Exercise description: Your task is to copy every line of the entries that contains "tile".

□ □ □

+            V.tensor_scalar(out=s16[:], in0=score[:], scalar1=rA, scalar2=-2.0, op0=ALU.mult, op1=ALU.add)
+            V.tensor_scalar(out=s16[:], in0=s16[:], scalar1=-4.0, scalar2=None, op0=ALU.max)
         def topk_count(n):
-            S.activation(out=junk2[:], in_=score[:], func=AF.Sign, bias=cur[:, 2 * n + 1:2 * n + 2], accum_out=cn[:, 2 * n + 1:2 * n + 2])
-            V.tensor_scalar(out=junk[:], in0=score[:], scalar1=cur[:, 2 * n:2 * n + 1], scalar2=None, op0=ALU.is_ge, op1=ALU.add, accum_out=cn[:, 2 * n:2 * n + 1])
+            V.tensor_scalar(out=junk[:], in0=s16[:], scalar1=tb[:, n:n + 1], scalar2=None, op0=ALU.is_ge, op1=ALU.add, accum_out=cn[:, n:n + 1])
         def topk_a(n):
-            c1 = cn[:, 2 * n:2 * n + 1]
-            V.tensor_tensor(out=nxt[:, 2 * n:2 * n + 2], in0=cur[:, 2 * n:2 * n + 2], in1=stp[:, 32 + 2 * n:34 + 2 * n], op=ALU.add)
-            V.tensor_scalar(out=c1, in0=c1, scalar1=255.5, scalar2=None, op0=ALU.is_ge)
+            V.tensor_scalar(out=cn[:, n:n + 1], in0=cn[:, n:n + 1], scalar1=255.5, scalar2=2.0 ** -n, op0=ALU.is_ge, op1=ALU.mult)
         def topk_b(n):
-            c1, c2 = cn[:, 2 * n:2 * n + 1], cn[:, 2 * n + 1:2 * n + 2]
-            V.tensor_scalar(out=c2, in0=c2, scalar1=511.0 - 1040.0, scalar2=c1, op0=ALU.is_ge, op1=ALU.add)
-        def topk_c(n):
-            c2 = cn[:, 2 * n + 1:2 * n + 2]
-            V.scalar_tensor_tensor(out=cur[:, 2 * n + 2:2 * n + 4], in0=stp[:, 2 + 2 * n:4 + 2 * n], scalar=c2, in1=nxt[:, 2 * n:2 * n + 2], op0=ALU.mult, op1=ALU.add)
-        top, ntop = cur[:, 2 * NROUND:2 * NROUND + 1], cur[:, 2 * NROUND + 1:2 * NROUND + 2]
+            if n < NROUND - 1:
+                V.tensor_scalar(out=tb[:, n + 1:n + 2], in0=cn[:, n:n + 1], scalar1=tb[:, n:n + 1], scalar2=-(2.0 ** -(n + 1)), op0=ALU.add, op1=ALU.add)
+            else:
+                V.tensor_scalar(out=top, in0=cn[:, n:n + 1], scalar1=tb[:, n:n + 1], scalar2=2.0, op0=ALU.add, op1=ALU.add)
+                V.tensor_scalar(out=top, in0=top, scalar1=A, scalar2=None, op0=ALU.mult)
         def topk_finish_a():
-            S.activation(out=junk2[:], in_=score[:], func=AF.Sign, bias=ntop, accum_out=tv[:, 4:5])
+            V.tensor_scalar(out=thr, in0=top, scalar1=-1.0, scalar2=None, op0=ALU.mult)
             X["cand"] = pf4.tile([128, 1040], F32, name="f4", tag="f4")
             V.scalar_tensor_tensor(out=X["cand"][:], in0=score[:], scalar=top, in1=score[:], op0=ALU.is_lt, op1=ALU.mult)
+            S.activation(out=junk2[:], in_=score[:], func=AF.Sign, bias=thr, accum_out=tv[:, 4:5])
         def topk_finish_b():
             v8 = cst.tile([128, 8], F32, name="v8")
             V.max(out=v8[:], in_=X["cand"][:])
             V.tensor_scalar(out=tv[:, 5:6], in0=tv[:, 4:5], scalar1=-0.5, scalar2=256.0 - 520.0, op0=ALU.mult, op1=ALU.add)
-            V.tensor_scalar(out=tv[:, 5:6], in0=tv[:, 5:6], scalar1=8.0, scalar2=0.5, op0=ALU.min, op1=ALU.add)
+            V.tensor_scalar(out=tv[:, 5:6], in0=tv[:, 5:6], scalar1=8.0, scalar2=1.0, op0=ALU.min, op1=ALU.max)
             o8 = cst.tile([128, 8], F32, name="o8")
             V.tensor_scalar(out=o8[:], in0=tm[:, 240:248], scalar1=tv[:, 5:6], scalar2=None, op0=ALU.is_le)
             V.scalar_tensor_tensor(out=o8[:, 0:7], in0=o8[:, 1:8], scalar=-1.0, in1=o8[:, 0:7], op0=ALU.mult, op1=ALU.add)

□ □ □

Reply:
             X["cand"] = pf4.tile([128, 1040], F32, name="f4", tag="f4")
             v8 = cst.tile([128, 8], F32, name="v8")
             o8 = cst.tile([128, 8], F32, name="o8")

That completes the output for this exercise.